Problem requirements: Search the data for "quarter". Each line containing it is to be copied.

Stored entries:
>>>

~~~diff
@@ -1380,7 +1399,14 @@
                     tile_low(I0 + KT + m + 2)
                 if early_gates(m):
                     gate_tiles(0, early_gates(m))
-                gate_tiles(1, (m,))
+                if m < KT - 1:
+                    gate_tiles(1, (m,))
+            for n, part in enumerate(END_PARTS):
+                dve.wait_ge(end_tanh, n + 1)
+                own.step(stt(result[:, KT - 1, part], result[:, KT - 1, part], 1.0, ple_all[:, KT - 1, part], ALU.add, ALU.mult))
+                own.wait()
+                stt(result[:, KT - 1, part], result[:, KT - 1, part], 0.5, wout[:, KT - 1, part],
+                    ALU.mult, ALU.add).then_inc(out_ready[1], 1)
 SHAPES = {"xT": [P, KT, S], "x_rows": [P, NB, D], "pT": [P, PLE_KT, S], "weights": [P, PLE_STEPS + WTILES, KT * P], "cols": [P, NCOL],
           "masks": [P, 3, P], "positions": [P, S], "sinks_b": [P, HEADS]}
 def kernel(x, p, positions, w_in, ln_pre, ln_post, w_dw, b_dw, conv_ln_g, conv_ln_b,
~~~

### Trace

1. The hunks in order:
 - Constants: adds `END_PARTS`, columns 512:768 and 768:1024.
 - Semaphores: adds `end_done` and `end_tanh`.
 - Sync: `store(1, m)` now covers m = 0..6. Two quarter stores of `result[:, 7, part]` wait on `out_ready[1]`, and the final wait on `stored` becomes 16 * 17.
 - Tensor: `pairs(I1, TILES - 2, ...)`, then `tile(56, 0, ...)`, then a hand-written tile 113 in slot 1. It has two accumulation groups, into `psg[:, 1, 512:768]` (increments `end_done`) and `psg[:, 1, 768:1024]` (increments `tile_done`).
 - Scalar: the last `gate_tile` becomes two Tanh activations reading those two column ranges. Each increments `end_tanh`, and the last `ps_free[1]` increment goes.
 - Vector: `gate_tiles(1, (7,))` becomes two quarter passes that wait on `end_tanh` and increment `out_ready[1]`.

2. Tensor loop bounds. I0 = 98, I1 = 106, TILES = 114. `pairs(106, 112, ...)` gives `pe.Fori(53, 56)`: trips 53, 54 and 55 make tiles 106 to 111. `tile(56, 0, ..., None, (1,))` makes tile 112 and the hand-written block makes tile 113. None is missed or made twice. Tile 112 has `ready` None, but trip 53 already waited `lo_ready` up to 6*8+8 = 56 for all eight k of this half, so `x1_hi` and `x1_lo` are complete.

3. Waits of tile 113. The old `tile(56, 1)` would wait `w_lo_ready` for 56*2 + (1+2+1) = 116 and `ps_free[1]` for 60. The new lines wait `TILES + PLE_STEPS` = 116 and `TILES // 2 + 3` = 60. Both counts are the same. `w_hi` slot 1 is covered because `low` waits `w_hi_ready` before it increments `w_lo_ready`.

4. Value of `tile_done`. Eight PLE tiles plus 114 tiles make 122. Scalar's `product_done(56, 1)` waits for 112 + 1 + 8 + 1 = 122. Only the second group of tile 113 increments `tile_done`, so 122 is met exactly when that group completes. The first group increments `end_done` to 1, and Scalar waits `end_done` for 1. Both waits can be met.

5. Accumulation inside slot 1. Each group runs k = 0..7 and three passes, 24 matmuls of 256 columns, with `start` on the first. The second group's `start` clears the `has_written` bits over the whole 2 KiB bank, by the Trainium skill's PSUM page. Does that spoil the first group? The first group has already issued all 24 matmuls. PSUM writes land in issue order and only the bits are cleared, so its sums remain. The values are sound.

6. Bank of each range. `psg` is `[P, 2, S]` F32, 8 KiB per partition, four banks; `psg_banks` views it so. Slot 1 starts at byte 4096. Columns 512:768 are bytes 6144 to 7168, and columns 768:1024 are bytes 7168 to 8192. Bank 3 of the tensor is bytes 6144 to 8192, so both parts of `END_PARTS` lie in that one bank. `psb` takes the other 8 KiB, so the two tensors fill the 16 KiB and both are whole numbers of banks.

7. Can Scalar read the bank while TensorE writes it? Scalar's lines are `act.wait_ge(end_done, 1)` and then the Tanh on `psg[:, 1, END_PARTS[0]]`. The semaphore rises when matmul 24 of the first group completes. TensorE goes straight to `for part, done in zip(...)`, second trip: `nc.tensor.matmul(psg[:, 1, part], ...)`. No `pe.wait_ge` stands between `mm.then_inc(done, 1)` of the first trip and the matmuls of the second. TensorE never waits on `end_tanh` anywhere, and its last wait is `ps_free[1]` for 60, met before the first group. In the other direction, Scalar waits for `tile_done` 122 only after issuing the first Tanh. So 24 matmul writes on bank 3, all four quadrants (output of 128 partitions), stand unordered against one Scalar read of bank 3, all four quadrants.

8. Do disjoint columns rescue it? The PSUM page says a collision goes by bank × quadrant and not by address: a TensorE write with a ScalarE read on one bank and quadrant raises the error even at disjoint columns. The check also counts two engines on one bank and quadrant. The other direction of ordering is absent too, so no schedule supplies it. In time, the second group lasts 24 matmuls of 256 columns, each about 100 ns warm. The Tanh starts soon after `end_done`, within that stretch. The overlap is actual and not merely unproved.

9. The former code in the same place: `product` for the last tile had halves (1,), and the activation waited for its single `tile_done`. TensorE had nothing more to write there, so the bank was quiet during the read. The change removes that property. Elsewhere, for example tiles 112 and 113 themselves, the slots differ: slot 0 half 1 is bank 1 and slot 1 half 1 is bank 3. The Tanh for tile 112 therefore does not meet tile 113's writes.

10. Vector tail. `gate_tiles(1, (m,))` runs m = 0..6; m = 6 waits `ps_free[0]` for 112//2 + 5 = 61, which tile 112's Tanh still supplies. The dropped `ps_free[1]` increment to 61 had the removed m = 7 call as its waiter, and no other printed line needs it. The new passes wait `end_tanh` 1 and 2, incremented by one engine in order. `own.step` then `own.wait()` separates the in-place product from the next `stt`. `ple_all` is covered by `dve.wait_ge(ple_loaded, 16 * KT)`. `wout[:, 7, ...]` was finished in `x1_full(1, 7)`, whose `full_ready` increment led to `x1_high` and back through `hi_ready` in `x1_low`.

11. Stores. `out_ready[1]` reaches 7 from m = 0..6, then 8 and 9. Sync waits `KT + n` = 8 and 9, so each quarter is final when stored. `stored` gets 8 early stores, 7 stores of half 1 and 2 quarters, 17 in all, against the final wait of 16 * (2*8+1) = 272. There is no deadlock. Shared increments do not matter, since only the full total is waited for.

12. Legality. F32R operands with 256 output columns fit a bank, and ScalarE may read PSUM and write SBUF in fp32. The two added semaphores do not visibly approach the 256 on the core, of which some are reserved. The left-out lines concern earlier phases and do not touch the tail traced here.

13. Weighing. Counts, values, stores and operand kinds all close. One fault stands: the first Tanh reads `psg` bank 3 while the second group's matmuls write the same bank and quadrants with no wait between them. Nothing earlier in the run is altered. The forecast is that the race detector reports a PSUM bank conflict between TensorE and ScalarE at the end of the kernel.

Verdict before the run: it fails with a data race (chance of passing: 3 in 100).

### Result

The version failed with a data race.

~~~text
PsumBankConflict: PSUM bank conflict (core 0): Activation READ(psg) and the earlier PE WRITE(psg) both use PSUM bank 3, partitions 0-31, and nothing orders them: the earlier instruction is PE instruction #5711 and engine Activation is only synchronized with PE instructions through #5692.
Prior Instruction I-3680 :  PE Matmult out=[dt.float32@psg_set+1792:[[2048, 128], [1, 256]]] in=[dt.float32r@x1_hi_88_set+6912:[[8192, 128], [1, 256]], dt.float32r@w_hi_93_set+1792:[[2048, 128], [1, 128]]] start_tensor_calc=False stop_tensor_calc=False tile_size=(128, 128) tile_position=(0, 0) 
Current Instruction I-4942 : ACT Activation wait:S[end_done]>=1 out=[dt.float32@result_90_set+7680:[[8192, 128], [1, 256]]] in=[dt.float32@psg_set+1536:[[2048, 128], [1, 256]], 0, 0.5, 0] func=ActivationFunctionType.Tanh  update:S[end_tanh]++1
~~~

<<<
>>>

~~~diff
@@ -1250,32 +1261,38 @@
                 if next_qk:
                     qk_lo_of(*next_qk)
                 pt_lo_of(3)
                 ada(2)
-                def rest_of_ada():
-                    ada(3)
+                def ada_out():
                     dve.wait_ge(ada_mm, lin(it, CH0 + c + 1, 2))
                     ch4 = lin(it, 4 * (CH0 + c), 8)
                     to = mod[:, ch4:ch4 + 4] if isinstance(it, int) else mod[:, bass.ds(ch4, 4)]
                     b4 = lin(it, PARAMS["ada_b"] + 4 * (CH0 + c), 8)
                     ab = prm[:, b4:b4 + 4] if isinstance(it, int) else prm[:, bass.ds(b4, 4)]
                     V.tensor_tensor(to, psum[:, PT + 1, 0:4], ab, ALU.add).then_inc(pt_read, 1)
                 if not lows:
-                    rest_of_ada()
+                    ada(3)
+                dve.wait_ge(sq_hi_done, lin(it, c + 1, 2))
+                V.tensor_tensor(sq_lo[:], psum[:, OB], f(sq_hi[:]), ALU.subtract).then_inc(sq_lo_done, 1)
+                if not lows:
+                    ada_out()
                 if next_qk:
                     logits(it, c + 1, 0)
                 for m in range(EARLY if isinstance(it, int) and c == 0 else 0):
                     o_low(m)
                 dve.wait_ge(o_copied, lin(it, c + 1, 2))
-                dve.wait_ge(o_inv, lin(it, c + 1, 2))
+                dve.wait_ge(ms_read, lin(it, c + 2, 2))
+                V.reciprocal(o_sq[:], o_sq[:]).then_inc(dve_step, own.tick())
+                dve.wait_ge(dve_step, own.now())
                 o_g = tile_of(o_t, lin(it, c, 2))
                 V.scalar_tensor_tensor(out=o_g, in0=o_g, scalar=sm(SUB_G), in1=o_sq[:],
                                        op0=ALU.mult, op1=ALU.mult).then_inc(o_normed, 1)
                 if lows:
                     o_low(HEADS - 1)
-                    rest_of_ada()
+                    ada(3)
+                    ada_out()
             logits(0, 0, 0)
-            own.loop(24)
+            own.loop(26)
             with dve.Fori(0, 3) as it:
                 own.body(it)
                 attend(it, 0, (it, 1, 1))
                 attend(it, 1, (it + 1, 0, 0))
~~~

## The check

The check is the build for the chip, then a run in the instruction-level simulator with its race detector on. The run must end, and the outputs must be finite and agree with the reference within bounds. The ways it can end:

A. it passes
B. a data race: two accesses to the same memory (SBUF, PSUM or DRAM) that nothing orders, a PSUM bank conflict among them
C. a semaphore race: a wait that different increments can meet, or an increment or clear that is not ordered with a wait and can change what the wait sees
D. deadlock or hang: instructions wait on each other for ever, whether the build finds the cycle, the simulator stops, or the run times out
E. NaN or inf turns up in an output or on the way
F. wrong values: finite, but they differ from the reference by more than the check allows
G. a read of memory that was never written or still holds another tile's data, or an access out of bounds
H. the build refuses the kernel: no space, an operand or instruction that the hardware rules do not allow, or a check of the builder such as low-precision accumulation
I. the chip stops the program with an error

<<<

Solution to the exercise:
 - Sync: `store(1, m)` now covers m = 0..6. Two quarter stores of `result[:, 7, part]` wait on `out_ready[1]`, and the final wait on `stored` becomes 16 * 17.
 - Vector: `gate_tiles(1, (7,))` becomes two quarter passes that wait on `end_tanh` and increment `out_ready[1]`.
11. Stores. `out_ready[1]` reaches 7 from m = 0..6, then 8 and 9. Sync waits `KT + n` = 8 and 9, so each quarter is final when stored. `stored` gets 8 early stores, 7 stores of half 1 and 2 quarters, 17 in all, against the final wait of 16 * (2*8+1) = 272. There is no deadlock. Shared increments do not matter, since only the full total is waited for.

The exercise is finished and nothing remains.